=== Section Start ===

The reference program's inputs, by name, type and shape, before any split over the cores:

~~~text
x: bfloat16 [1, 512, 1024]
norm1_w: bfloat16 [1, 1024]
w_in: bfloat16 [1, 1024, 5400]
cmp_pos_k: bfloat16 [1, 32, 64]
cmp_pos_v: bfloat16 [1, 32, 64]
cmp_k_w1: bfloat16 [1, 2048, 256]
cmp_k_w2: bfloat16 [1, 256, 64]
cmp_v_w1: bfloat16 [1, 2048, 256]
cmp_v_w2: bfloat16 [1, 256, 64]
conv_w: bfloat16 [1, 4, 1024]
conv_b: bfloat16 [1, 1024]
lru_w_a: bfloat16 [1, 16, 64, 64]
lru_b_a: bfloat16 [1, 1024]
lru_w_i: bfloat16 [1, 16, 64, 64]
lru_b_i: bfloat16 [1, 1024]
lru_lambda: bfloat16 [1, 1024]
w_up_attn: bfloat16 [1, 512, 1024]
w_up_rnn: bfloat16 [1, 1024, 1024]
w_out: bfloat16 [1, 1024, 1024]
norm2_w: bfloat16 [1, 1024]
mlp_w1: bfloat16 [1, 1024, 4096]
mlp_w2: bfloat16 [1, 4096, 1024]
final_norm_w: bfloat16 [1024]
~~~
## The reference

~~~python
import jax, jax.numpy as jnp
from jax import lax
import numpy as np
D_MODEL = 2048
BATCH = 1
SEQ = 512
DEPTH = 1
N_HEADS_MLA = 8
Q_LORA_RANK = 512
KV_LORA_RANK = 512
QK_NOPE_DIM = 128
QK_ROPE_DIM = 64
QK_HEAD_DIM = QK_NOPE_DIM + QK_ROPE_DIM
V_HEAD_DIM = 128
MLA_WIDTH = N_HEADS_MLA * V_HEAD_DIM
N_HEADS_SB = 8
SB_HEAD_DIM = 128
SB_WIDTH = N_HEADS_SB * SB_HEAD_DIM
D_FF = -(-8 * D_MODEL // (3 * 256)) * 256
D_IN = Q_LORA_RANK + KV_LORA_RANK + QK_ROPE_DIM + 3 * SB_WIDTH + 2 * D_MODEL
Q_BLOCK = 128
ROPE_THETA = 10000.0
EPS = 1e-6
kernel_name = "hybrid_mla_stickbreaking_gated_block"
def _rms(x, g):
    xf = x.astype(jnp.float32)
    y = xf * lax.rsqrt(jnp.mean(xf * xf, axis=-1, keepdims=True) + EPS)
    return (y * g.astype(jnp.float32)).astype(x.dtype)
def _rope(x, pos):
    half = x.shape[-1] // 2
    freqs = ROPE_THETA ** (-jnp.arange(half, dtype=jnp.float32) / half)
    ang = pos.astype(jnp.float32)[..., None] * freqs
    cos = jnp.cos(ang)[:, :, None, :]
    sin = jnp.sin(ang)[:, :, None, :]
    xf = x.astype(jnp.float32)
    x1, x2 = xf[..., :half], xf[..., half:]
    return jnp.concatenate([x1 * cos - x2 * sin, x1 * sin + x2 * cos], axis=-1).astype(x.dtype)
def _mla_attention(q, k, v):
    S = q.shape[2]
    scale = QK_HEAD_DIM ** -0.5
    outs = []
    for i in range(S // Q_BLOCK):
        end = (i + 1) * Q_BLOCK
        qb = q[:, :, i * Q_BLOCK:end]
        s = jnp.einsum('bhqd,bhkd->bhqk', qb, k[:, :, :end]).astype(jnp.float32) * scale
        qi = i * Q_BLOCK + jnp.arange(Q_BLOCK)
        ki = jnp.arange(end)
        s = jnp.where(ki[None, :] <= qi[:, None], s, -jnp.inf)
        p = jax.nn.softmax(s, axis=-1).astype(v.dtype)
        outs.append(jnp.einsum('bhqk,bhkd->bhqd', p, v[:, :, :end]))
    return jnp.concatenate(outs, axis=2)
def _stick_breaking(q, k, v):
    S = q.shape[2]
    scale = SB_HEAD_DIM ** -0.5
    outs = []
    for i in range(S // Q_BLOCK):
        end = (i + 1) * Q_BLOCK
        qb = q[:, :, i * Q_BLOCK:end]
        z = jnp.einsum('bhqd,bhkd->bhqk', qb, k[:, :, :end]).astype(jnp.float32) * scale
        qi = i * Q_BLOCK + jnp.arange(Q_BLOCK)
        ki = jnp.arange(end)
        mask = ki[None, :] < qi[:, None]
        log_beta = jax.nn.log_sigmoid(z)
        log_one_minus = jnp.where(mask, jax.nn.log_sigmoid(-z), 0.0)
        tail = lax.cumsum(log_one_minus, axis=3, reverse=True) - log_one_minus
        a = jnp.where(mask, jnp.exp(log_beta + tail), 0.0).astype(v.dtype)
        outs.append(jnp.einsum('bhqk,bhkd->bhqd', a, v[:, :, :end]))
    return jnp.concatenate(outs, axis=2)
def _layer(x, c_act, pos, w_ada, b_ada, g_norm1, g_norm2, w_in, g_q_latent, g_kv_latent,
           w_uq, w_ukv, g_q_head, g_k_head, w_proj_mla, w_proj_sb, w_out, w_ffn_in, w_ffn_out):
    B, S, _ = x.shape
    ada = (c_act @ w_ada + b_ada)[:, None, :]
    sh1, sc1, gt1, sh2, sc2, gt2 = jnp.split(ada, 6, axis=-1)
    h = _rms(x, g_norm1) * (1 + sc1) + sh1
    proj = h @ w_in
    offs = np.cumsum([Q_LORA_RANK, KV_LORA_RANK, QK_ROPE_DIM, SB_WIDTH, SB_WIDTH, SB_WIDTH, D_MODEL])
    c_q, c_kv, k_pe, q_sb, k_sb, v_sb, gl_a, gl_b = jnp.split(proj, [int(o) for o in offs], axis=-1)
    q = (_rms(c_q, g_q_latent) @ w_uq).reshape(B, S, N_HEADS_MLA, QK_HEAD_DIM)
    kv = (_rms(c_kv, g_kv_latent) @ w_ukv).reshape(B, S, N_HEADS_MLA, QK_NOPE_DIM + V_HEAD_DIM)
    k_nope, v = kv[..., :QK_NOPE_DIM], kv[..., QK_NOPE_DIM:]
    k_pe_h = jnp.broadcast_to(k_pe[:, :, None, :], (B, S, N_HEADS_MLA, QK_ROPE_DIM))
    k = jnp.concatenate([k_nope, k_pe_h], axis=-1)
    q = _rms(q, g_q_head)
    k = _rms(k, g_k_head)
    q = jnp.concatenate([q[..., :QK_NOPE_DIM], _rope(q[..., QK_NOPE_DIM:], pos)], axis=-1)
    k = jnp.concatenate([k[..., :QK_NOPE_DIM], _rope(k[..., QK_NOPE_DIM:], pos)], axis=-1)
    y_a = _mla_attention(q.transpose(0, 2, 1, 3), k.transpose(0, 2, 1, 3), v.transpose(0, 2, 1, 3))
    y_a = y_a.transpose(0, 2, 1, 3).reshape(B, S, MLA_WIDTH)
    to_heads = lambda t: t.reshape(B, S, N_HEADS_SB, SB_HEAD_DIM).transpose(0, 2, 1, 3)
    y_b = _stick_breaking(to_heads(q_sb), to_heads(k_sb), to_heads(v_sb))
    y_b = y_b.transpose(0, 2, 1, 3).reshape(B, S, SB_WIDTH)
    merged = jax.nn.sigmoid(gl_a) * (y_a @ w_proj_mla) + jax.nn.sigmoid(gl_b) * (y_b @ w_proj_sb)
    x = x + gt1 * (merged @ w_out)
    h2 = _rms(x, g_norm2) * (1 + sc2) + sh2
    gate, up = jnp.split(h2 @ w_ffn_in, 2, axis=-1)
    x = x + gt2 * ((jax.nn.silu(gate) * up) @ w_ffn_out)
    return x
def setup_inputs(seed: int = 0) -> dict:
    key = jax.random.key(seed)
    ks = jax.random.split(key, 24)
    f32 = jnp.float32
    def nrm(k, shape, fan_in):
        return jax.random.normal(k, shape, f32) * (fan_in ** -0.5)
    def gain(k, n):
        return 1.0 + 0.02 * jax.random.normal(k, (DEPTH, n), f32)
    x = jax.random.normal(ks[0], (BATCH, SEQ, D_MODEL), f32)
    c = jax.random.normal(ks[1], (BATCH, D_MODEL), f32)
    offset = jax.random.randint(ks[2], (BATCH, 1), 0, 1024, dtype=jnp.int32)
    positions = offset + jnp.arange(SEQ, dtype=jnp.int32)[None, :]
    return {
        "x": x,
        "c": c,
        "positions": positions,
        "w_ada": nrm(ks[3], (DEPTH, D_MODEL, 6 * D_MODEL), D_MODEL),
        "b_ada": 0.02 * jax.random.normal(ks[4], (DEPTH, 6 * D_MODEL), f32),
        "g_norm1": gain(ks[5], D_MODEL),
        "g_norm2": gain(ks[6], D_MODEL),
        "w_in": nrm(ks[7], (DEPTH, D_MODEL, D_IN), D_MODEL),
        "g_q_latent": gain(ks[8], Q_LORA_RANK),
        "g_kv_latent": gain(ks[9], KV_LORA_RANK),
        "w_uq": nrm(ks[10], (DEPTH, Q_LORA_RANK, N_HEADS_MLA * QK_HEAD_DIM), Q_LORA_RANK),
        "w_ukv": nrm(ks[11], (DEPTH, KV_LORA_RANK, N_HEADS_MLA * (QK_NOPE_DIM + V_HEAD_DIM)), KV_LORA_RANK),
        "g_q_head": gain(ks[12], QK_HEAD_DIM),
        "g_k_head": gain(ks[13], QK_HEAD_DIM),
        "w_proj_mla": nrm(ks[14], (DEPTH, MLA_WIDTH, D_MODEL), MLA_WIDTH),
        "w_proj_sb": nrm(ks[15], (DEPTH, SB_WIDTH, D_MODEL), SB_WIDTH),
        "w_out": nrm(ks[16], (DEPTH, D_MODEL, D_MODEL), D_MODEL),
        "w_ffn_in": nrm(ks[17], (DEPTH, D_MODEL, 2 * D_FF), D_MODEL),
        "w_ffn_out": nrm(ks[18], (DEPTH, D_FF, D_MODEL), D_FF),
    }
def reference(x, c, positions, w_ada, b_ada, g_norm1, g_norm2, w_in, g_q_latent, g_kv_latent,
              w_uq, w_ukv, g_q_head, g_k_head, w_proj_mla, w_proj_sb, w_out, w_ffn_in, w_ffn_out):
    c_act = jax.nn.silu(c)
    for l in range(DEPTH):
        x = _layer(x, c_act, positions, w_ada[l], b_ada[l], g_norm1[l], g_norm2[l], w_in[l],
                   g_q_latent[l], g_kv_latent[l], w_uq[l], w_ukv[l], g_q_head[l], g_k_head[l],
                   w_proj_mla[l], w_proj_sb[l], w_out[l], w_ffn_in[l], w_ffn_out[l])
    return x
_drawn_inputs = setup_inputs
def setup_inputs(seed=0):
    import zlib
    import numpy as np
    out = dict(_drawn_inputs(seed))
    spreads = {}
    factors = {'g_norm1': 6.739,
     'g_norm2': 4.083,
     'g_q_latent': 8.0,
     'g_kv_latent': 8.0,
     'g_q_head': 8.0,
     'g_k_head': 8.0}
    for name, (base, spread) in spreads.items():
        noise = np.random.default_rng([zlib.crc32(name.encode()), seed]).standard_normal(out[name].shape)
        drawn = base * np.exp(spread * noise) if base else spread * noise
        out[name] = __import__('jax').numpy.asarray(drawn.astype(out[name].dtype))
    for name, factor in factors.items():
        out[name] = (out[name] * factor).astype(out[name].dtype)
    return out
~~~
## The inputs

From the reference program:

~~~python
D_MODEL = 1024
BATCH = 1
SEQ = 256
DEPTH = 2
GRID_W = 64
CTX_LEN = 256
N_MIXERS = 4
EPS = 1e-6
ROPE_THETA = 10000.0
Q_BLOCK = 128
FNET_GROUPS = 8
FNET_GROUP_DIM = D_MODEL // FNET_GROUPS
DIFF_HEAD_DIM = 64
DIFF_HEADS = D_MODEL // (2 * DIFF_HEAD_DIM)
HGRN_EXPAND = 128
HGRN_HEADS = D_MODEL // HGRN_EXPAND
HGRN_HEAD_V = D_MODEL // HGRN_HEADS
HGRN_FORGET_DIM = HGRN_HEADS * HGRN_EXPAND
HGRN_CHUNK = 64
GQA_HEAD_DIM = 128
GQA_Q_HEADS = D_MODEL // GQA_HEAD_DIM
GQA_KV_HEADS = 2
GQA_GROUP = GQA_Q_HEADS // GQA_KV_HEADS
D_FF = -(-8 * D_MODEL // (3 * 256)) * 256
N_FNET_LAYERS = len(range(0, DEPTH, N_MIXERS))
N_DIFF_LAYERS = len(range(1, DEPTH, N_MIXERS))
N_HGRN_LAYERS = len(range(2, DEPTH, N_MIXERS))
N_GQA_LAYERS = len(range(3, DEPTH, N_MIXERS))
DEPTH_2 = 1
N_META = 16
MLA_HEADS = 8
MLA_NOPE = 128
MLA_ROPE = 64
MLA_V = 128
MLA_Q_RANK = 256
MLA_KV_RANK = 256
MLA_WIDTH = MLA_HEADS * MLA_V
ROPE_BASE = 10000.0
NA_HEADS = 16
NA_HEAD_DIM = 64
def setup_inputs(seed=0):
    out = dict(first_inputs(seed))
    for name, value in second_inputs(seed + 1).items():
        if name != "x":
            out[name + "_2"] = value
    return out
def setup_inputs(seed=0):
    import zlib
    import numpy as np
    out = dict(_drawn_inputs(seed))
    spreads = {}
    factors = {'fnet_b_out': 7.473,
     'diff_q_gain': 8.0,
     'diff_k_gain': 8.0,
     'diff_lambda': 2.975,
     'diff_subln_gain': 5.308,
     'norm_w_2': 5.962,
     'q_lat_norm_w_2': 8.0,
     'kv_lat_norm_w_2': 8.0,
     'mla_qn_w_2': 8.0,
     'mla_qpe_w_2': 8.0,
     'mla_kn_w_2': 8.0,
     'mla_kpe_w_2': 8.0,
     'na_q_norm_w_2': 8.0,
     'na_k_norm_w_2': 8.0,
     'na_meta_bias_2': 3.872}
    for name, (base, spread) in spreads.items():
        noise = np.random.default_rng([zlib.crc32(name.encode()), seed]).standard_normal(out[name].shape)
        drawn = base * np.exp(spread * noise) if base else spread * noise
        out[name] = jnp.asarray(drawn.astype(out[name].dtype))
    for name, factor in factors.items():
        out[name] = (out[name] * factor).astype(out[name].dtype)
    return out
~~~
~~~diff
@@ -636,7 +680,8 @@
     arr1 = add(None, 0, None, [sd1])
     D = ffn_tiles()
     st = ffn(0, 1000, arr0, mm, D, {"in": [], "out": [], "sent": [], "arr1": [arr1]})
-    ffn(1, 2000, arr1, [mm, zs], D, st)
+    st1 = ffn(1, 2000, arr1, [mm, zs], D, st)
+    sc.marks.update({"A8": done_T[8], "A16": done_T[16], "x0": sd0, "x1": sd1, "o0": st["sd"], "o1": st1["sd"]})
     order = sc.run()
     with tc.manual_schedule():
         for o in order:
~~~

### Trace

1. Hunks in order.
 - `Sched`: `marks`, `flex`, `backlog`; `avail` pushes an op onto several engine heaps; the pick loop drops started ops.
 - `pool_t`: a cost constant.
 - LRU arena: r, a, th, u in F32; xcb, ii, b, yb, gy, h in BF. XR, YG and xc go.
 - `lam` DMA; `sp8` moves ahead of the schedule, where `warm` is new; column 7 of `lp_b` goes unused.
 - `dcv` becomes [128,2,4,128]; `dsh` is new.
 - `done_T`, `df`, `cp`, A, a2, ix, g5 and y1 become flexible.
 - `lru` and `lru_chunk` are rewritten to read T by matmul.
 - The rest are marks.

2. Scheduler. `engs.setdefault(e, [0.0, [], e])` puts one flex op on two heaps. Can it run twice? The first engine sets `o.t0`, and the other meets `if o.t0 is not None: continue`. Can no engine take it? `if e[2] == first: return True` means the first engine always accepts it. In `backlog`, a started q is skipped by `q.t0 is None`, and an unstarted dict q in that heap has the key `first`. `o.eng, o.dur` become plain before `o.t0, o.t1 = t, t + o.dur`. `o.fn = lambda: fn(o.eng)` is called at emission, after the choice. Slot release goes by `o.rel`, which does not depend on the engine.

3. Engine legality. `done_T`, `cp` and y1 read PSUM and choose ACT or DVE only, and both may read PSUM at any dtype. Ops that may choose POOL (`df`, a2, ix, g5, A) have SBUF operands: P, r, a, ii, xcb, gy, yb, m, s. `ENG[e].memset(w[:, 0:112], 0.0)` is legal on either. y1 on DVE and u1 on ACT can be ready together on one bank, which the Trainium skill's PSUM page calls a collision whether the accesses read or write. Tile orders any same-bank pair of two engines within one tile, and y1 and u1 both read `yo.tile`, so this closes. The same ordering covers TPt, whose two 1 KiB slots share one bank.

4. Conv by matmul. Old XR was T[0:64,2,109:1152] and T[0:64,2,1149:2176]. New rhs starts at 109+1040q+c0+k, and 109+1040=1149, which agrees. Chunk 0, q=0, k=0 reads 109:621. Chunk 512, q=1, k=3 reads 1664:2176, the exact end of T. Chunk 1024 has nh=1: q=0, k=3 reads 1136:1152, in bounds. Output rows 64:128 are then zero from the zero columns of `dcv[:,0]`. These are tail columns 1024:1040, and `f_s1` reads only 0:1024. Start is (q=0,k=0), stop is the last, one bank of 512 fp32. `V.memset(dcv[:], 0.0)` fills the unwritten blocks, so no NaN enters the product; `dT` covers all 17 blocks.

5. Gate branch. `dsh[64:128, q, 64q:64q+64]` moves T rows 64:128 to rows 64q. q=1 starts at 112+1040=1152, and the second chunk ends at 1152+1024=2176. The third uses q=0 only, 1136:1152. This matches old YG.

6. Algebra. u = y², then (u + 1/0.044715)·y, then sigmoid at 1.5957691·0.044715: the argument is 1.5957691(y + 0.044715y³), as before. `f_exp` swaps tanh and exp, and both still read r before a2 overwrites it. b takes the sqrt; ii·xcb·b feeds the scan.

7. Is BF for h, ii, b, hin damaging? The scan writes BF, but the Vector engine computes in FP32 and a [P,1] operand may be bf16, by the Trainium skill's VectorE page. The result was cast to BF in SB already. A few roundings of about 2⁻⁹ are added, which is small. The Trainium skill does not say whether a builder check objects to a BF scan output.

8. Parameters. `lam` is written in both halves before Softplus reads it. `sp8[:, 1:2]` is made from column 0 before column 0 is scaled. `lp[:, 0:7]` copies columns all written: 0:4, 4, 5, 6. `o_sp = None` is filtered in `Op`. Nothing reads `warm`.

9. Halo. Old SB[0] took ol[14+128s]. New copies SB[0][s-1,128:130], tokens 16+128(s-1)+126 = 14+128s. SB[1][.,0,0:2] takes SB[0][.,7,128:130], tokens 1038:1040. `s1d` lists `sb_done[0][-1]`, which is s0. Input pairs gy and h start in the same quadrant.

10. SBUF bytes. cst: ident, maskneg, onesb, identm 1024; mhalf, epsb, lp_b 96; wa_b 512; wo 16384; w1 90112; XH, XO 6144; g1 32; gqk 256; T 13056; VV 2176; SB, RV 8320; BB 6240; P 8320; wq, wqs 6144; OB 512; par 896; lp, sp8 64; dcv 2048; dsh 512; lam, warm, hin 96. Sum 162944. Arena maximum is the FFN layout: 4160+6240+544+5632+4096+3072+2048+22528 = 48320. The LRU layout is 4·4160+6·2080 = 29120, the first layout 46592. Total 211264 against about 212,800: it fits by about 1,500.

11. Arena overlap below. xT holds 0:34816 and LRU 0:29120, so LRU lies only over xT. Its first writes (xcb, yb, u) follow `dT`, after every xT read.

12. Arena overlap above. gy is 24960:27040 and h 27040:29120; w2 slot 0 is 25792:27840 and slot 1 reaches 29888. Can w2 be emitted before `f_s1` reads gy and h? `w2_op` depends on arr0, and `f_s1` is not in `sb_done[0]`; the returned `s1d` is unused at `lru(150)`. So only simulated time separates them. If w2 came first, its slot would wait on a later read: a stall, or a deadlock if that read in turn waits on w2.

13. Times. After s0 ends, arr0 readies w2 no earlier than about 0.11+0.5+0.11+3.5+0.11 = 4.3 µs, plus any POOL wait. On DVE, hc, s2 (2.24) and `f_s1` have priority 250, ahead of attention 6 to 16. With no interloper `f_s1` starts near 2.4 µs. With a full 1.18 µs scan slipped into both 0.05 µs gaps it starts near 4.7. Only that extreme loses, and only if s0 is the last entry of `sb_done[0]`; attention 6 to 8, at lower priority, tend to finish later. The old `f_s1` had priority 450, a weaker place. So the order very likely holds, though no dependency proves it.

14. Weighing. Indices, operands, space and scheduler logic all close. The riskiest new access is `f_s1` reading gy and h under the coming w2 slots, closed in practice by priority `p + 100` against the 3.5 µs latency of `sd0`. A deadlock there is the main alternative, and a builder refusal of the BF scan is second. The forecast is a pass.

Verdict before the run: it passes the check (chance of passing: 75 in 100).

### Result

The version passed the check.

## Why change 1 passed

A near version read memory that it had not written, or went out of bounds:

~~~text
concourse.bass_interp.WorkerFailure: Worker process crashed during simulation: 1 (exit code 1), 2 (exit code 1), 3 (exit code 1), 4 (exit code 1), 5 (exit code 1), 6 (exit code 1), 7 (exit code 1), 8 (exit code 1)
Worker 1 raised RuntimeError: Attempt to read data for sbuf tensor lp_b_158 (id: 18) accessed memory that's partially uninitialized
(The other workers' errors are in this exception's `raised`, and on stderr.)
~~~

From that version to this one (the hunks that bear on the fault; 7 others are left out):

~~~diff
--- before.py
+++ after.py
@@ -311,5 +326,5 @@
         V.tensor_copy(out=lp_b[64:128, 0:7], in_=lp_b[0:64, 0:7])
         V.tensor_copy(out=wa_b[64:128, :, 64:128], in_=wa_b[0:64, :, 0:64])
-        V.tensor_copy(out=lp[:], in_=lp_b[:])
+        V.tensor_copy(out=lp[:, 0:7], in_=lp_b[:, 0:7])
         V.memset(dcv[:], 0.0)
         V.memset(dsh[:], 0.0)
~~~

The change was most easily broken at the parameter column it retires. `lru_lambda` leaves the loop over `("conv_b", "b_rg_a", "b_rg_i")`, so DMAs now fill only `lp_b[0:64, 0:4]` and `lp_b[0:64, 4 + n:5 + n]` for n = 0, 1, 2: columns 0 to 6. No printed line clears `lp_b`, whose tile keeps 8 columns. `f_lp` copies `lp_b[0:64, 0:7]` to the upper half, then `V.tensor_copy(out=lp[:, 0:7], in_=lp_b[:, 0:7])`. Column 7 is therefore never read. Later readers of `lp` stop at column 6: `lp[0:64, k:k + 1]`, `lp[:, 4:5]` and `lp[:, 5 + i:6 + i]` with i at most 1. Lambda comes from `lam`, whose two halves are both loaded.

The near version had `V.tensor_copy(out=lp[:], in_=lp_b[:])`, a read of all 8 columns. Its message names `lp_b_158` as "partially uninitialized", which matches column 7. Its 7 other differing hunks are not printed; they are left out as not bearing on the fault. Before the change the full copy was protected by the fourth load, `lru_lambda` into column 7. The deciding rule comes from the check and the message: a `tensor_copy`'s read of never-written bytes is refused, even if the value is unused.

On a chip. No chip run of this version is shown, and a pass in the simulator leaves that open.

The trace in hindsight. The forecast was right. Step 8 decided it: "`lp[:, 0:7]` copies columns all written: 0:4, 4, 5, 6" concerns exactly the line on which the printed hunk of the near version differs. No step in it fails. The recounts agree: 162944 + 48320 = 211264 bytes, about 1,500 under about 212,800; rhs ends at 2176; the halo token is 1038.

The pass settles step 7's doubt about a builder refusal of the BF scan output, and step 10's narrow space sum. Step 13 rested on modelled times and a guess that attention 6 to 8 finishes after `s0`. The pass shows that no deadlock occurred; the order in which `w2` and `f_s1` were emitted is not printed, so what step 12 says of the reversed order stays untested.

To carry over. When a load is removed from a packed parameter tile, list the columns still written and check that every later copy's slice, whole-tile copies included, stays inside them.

=== Section End ===

### [Exercise details]
How many of the lines in this material contain the word "backlog"? State the number and nothing else.

### [Output of the exercise]
2